**Problem statement**
Using the entries that follow, write out the line containing "For the other", the line containing "## The review in hindsight", and every line between them, exactly and nothing else.

**Data for this task**
--------------------------------

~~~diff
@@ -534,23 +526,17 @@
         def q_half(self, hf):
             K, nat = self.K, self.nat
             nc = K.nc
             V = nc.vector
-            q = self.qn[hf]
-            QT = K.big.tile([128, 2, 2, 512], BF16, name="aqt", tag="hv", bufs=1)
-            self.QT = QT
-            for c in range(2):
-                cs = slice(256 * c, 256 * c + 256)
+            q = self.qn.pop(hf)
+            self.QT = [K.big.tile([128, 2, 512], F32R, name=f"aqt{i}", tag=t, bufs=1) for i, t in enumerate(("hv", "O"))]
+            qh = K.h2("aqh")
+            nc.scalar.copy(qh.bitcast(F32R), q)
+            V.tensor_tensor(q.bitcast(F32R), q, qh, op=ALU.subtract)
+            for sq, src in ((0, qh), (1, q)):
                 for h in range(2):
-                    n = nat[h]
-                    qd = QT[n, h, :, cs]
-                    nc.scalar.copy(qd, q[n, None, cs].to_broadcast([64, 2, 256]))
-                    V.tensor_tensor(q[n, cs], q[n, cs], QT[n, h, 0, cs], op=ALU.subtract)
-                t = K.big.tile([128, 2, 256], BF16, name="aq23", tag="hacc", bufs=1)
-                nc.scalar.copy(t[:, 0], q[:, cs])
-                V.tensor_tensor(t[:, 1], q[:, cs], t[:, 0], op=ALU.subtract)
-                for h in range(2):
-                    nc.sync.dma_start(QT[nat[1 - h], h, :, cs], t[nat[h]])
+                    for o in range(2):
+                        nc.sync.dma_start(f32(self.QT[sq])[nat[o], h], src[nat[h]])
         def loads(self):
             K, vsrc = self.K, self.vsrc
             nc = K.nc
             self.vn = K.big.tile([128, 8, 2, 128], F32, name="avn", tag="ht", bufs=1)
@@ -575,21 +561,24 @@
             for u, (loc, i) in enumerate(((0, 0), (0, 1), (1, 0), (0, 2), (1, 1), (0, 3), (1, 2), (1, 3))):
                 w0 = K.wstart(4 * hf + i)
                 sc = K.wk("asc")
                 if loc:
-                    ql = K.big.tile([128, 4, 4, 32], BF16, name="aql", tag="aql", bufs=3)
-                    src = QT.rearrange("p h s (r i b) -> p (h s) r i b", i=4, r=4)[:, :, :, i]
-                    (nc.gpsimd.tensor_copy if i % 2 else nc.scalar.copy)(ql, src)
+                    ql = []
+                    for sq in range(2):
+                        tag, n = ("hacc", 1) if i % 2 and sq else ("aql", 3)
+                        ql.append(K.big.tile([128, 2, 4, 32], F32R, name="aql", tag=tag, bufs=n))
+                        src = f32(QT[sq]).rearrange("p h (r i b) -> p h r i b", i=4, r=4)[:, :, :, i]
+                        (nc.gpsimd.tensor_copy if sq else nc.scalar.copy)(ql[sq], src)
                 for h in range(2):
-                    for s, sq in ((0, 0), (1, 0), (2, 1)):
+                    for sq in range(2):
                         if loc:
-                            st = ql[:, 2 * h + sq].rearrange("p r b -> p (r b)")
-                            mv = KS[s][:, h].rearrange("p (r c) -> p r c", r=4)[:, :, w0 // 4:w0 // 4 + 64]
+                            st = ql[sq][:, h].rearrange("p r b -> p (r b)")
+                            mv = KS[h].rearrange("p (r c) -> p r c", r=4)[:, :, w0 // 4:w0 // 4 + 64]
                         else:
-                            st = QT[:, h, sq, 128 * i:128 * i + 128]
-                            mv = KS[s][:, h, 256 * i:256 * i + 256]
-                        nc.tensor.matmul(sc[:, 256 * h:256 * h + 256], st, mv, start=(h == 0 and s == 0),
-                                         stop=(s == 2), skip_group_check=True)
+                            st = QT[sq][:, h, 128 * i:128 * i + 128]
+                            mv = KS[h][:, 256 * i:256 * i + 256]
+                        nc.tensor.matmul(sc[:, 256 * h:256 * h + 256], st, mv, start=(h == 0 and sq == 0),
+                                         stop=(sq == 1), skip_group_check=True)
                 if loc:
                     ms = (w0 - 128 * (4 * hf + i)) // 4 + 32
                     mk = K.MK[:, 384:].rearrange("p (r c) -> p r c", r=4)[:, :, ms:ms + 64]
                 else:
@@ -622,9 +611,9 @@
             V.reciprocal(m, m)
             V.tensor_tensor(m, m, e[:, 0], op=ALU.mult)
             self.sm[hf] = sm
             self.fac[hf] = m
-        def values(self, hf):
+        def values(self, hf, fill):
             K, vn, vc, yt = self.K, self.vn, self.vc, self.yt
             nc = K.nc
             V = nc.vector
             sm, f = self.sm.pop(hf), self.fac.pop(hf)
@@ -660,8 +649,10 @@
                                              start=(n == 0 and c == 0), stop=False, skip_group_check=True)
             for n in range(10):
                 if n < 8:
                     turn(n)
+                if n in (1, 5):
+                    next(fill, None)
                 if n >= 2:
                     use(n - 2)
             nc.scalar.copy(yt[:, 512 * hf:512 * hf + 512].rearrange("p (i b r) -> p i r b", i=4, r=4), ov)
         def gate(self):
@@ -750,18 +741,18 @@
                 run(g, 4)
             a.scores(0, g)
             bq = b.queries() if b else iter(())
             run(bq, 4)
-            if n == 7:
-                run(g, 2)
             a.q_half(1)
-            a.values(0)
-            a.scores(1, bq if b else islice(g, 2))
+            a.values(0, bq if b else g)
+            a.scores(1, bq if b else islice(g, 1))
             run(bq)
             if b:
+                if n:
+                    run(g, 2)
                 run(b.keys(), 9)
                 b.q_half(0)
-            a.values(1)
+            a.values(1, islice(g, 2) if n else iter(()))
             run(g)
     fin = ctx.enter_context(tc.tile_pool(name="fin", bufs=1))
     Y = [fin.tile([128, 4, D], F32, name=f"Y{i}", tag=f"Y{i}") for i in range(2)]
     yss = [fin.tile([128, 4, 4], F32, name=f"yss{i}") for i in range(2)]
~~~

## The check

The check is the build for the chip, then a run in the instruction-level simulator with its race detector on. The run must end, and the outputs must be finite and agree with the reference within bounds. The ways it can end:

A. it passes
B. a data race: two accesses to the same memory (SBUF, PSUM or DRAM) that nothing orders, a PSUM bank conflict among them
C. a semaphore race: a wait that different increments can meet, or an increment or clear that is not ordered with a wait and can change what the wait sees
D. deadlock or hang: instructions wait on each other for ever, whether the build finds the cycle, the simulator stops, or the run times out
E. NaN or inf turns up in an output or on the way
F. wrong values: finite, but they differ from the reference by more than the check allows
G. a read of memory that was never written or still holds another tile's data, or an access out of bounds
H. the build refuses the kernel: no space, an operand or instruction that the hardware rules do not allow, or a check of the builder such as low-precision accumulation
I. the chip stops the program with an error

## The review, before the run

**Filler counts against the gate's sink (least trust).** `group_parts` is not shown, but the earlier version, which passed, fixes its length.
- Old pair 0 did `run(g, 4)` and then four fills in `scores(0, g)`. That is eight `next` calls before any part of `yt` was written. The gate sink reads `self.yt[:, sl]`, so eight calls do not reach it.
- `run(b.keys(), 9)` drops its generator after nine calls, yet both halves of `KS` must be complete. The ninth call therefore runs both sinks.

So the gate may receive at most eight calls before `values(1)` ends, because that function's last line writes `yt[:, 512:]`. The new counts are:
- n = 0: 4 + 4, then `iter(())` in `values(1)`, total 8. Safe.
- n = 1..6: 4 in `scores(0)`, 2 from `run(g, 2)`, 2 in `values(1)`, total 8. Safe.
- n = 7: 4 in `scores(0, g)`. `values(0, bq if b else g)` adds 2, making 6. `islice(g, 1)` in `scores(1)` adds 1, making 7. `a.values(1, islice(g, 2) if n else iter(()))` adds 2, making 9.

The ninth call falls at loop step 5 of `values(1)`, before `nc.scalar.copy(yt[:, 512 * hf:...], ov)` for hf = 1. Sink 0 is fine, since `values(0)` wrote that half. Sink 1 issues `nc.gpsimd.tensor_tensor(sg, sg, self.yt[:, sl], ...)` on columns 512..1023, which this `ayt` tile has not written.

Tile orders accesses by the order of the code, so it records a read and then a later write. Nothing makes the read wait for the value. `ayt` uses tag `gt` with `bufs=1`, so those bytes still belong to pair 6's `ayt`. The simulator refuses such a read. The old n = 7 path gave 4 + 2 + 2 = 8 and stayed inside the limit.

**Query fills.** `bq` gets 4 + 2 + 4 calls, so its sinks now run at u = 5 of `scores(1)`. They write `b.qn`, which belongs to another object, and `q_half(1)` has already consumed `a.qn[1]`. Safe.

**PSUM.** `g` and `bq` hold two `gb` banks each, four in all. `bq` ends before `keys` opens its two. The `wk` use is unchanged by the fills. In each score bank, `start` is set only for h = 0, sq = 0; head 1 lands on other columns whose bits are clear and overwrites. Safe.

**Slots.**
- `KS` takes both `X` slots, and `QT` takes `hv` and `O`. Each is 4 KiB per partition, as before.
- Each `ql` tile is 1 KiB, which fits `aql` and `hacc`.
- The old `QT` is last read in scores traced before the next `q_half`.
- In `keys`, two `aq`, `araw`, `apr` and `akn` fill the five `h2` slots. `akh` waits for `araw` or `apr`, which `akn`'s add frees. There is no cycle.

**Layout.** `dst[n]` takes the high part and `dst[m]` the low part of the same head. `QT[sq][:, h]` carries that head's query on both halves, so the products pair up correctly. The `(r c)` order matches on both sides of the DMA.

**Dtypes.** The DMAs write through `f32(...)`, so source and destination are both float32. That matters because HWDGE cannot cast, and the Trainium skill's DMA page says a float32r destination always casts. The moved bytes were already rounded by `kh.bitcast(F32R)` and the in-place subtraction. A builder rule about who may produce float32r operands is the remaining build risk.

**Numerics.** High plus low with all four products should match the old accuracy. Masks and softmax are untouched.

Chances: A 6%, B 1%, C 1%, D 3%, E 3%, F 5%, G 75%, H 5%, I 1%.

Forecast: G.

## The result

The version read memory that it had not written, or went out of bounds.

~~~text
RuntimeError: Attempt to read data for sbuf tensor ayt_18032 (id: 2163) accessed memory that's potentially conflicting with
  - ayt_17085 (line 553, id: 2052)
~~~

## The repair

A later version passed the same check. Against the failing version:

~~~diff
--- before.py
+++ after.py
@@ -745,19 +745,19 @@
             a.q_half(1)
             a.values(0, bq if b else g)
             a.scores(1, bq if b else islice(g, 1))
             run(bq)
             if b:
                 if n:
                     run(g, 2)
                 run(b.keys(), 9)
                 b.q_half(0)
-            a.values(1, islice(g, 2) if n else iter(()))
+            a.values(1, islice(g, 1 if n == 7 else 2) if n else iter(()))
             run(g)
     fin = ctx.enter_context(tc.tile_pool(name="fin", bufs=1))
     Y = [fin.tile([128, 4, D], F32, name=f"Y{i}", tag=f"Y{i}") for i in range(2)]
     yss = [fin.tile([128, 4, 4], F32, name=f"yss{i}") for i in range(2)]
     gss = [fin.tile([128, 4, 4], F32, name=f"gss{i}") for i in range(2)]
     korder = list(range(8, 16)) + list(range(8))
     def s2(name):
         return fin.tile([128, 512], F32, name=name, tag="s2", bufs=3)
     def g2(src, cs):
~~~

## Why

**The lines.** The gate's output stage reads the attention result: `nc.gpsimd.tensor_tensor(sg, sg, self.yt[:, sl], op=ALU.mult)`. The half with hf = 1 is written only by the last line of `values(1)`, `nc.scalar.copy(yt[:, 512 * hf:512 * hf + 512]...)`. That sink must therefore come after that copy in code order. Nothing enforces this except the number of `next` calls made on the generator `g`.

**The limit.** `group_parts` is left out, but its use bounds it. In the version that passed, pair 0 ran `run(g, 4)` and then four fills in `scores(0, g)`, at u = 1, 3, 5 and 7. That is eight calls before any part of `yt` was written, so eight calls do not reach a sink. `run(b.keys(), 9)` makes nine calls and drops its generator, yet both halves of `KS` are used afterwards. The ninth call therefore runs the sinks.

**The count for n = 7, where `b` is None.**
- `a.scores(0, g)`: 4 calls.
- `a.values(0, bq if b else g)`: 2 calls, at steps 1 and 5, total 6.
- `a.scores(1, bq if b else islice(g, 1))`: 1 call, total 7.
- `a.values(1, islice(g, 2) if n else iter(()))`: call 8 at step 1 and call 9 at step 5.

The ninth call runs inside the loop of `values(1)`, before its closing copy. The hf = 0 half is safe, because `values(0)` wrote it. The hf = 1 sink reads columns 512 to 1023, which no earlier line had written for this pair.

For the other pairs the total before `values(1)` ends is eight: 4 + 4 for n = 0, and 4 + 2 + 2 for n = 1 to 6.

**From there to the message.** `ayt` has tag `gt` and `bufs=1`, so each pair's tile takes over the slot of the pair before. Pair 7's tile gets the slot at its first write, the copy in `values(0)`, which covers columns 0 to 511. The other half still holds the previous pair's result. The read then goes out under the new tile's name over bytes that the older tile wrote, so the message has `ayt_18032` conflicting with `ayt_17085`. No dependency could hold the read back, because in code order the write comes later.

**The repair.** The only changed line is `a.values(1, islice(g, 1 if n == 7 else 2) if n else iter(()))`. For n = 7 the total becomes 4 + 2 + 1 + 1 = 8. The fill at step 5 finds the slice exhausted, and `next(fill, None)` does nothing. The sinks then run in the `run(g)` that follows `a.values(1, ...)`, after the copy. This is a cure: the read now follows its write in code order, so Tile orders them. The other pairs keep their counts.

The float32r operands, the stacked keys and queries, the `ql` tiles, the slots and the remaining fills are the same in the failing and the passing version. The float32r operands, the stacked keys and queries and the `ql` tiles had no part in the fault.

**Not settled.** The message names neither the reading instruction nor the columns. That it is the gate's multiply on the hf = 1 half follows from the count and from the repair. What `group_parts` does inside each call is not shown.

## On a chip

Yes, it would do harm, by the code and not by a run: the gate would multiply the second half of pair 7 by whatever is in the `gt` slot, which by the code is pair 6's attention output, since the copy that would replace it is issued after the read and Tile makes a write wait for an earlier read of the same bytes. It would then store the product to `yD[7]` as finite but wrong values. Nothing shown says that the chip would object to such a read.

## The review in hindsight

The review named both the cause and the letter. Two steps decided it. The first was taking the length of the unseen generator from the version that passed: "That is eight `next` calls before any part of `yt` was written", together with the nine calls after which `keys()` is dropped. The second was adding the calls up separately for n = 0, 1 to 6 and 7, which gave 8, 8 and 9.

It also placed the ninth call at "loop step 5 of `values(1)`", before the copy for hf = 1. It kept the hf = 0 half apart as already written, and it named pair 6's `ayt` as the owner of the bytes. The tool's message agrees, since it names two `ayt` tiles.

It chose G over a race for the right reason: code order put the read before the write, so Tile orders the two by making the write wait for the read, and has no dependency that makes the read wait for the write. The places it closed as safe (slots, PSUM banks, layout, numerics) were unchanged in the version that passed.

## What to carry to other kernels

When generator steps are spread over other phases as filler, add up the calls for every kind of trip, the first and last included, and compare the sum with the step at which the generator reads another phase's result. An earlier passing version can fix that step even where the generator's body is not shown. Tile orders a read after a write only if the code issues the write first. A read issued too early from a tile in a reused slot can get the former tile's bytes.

--------------------------------

**Completed exercise**
For the other pairs the total before `values(1)` ends is eight: 4 + 4 for n = 0, and 4 + 2 + 2 for n = 1 to 6.

**From there to the message.** `ayt` has tag `gt` and `bufs=1`, so each pair's tile takes over the slot of the pair before. Pair 7's tile gets the slot at its first write, the copy in `values(0)`, which covers columns 0 to 511. The other half still holds the previous pair's result. The read then goes out under the new tile's name over bytes that the older tile wrote, so the message has `ayt_18032` conflicting with `ayt_17085`. No dependency could hold the read back, because in code order the write comes later.

**The repair.** The only changed line is `a.values(1, islice(g, 1 if n == 7 else 2) if n else iter(()))`. For n = 7 the total becomes 4 + 2 + 1 + 1 = 8. The fill at step 5 finds the slice exhausted, and `next(fill, None)` does nothing. The sinks then run in the `run(g)` that follows `a.values(1, ...)`, after the copy. This is a cure: the read now follows its write in code order, so Tile orders them. The other pairs keep their counts.

The float32r operands, the stacked keys and queries, the `ql` tiles, the slots and the remaining fills are the same in the failing and the passing version. The float32r operands, the stacked keys and queries and the `ql` tiles had no part in the fault.

**Not settled.** The message names neither the reading instruction nor the columns. That it is the gate's multiply on the hf = 1 half follows from the count and from the repair. What `group_parts` does inside each call is not shown.

## On a chip

Yes, it would do harm, by the code and not by a run: the gate would multiply the second half of pair 7 by whatever is in the `gt` slot, which by the code is pair 6's attention output, since the copy that would replace it is issued after the read and Tile makes a write wait for an earlier read of the same bytes. It would then store the product to `yD[7]` as finite but wrong values. Nothing shown says that the chip would object to such a read.

## The review in hindsight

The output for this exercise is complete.